------ Extracted information ------

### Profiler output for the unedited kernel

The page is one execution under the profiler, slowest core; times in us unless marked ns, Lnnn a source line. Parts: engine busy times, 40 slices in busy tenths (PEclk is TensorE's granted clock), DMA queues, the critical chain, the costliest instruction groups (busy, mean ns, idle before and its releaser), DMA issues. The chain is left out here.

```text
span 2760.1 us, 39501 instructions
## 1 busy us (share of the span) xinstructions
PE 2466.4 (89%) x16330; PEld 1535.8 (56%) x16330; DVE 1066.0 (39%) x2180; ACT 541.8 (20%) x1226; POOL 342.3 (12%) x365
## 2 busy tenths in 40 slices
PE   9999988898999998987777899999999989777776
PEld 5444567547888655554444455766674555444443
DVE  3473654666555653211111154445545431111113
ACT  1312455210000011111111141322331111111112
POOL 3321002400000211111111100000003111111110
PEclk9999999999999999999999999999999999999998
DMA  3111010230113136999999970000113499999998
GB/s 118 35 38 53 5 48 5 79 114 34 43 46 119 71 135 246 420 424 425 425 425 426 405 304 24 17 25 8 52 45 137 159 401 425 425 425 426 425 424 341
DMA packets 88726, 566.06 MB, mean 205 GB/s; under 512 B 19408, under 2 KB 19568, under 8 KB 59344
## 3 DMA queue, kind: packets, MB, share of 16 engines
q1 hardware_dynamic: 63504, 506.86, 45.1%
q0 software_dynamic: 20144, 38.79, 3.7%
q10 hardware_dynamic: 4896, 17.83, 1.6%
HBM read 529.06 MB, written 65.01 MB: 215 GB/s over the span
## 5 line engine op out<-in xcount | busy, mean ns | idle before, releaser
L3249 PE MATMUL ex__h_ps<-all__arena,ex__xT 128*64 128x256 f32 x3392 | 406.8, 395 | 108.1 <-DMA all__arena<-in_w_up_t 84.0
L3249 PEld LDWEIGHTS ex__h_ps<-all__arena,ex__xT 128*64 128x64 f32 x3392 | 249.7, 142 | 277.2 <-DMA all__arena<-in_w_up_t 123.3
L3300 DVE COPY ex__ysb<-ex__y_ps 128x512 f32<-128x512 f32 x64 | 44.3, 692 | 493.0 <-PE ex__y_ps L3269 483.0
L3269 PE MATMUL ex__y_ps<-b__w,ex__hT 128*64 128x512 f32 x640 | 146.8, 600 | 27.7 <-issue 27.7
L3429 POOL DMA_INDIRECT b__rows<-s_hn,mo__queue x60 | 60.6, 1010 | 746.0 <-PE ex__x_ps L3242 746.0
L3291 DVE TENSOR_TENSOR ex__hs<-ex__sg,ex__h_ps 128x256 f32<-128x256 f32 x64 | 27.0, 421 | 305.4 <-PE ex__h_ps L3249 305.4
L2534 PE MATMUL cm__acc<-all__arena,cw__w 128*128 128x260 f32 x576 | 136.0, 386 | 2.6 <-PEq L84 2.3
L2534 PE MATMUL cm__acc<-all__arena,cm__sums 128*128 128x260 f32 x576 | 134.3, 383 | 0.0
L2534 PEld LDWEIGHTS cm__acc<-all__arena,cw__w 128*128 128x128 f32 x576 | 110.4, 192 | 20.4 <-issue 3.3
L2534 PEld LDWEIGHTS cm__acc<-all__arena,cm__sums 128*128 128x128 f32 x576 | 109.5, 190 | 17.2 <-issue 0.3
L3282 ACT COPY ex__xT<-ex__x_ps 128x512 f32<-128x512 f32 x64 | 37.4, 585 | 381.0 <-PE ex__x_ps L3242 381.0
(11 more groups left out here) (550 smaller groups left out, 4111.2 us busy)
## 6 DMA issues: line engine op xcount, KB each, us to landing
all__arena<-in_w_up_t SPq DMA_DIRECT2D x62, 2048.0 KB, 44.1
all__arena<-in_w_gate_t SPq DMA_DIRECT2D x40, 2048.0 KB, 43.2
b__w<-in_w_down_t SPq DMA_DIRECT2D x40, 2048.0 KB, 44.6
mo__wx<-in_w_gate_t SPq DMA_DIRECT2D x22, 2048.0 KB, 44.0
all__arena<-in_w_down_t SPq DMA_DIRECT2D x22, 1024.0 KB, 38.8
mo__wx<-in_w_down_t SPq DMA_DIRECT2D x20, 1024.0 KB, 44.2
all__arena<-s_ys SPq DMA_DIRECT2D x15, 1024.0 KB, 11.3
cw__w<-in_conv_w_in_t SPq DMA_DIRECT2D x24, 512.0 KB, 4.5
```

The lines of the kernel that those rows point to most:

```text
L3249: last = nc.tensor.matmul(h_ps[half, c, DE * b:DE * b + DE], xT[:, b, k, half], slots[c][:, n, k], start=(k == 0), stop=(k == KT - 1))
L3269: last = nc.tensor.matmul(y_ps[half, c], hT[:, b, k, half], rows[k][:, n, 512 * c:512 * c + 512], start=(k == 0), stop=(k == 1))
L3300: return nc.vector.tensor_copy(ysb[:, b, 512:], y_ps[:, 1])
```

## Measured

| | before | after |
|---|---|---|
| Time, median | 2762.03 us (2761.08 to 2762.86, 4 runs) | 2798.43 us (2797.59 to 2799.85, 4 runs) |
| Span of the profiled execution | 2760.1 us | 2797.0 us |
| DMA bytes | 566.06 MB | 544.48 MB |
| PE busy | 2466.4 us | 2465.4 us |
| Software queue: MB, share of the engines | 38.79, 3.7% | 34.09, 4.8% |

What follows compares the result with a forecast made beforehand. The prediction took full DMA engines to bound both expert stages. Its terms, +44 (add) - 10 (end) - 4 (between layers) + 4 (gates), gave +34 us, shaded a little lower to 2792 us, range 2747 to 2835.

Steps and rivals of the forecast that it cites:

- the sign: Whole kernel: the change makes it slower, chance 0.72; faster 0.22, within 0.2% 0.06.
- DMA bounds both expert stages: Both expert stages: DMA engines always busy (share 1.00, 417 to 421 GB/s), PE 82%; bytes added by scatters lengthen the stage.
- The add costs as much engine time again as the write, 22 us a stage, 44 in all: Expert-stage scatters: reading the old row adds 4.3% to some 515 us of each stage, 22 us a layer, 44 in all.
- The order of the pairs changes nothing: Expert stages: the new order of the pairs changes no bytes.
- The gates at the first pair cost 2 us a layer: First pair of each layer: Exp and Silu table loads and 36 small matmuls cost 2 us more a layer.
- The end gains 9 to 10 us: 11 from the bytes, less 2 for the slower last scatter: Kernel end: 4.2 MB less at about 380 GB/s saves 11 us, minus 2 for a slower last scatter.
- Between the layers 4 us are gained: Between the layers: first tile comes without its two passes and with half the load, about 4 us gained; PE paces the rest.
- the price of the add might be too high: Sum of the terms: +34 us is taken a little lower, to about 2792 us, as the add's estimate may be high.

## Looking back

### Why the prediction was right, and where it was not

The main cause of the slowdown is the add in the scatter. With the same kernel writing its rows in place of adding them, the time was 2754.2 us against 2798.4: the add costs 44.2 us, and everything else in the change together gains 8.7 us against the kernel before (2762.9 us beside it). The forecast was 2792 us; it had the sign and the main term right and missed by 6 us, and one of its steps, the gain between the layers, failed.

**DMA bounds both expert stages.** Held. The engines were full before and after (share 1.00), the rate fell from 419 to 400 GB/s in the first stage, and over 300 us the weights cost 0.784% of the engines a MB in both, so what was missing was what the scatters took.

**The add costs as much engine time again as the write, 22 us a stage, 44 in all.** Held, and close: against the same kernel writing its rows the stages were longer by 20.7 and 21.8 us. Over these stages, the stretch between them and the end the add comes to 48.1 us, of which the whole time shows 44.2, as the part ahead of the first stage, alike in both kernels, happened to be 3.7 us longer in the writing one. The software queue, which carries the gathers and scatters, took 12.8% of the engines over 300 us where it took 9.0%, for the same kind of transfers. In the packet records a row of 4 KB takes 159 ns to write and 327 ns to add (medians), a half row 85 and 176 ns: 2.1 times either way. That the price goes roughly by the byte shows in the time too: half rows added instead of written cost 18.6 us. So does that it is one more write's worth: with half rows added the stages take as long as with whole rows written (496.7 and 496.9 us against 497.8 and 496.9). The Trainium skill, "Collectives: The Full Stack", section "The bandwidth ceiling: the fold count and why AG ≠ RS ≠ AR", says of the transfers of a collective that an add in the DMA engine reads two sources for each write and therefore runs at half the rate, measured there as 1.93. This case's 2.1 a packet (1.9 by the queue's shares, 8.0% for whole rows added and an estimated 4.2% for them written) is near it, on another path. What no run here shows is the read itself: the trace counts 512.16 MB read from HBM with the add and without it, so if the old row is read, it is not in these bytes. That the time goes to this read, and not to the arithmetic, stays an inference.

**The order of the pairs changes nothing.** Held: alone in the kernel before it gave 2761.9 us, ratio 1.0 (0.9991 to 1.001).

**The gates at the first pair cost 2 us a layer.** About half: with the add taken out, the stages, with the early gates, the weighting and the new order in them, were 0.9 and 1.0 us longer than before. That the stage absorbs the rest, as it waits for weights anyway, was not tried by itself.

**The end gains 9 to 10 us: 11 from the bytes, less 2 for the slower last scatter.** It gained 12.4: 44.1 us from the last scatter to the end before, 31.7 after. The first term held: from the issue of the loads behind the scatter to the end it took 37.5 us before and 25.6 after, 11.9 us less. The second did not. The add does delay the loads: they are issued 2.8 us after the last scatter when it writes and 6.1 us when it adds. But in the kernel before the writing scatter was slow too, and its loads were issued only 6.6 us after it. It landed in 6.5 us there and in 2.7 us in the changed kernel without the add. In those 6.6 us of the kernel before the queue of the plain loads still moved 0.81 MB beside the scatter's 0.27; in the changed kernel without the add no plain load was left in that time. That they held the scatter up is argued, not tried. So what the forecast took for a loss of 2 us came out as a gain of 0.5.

------

» Directions:
Find the word "packets" in the listing above. Copy each line where it appears.

» Task output:
DMA packets 88726, 566.06 MB, mean 205 GB/s; under 512 B 19408, under 2 KB 19568, under 8 KB 59344
## 3 DMA queue, kind: packets, MB, share of 16 engines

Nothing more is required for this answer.